* How to complete this task *
Search the records for "span". Copy every line where it appears.

* Record excerpts *

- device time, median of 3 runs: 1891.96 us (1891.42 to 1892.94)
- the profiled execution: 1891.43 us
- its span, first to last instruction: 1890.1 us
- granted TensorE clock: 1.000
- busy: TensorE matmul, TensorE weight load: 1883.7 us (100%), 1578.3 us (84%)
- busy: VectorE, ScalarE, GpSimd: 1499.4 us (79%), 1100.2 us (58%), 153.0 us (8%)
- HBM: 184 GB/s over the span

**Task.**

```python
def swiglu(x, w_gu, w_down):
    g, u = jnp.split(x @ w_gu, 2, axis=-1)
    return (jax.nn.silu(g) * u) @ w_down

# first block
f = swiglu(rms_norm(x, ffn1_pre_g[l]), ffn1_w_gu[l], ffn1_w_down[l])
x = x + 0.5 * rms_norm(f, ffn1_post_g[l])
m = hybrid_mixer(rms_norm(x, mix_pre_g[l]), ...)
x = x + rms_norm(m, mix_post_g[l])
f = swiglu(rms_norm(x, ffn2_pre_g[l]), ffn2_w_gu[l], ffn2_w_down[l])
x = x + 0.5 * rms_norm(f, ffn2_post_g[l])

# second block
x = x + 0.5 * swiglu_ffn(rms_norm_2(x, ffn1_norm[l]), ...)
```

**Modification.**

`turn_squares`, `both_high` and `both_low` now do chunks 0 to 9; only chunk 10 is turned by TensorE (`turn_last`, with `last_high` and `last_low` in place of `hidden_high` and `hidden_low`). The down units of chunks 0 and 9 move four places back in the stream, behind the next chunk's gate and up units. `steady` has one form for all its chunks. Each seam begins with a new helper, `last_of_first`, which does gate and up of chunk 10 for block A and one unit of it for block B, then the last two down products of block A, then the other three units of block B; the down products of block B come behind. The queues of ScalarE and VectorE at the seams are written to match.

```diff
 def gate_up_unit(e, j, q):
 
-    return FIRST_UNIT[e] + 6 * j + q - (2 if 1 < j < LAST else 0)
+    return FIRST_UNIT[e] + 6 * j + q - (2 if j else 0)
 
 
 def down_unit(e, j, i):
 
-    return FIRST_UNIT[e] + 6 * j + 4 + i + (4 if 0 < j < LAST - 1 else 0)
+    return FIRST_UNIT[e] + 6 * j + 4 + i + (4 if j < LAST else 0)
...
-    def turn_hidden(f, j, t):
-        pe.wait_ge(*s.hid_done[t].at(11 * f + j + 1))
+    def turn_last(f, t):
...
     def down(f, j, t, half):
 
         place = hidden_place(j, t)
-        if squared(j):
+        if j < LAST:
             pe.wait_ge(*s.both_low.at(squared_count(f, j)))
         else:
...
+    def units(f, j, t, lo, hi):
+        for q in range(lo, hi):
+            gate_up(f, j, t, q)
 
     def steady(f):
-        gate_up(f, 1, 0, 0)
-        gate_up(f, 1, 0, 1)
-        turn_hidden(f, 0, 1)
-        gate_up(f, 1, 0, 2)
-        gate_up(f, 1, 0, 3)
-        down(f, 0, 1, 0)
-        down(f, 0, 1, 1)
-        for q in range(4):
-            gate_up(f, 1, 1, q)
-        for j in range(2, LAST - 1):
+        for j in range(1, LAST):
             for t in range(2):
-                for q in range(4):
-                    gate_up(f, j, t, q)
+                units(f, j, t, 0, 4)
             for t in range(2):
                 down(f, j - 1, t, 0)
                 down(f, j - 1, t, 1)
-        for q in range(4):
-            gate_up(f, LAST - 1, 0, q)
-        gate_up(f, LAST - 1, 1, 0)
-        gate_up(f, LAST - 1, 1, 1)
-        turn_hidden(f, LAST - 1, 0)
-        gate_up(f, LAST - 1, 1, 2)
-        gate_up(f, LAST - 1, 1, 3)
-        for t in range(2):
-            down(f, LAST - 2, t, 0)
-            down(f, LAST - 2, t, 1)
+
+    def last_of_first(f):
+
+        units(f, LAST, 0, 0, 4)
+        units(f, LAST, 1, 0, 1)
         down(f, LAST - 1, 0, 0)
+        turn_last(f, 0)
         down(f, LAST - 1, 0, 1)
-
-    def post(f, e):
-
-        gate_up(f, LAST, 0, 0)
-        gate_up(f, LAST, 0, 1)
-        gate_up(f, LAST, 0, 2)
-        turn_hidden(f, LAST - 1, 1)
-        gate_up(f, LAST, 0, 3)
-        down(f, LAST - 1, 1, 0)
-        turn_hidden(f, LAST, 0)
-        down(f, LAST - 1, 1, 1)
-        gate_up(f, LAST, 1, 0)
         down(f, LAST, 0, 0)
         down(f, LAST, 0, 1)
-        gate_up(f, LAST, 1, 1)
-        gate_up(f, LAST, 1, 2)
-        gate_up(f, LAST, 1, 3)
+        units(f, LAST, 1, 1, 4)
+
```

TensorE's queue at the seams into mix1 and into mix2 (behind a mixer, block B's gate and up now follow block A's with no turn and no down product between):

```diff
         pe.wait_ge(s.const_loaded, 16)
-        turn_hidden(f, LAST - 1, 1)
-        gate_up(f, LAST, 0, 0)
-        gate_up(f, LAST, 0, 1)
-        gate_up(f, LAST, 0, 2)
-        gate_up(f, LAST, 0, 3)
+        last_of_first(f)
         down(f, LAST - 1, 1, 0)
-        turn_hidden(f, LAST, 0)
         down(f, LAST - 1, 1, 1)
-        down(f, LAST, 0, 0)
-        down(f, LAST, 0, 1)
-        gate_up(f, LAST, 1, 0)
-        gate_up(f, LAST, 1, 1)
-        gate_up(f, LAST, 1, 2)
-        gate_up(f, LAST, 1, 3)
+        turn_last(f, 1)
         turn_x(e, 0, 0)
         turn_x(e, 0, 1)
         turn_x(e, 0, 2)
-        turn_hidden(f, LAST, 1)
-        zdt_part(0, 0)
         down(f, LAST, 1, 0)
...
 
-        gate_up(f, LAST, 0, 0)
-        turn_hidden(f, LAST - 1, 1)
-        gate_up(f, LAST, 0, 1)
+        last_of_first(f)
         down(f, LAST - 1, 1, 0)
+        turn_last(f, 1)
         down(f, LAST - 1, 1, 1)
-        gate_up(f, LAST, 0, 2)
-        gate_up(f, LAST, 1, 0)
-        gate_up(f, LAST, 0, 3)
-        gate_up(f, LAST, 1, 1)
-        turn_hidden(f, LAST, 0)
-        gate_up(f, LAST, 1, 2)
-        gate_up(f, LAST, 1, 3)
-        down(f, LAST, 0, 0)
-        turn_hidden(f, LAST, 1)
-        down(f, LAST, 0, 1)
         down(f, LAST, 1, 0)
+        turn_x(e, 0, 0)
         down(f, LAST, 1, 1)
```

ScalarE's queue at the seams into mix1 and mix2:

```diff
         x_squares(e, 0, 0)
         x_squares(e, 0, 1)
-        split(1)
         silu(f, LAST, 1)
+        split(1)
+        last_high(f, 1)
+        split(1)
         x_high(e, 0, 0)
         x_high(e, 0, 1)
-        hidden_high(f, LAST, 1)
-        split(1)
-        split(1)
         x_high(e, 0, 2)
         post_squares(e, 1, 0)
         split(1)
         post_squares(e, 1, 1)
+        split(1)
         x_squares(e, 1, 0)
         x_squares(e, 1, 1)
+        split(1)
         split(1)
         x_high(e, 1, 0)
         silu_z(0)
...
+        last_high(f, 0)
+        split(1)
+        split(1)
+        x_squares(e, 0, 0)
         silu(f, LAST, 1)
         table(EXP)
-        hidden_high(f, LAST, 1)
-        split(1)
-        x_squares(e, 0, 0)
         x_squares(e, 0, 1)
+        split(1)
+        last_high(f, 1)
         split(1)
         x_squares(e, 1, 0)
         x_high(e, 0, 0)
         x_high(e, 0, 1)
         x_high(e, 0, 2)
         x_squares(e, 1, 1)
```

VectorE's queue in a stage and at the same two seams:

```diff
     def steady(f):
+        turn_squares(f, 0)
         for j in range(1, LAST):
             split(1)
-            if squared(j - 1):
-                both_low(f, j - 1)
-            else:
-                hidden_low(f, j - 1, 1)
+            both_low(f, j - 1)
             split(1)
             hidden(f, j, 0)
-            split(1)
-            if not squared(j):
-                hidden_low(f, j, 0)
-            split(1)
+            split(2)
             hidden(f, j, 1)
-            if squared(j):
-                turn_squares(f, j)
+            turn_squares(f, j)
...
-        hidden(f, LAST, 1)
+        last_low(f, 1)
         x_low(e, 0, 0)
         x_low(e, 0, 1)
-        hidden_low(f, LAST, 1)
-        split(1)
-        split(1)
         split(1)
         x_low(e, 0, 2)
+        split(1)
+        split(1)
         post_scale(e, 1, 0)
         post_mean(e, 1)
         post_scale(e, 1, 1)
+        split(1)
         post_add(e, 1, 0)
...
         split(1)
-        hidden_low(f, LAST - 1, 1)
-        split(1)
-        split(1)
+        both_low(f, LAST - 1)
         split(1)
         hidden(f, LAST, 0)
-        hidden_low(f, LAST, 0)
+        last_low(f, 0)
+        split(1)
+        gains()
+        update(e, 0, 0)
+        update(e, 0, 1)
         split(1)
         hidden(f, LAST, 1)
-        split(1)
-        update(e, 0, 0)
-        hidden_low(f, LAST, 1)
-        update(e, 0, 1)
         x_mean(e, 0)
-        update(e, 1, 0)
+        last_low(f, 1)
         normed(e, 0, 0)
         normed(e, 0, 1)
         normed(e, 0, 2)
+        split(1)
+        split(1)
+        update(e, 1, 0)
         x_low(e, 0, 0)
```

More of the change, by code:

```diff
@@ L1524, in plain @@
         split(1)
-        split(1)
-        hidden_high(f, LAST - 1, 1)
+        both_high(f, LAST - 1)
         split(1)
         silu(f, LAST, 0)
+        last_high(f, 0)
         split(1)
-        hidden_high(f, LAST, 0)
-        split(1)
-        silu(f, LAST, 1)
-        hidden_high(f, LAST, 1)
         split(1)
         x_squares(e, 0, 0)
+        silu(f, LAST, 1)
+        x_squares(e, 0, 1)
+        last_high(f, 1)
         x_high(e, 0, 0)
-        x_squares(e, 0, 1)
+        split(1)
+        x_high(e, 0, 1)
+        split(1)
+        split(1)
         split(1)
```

* Result *
- its span, first to last instruction: 1890.1 us
- HBM: 184 GB/s over the span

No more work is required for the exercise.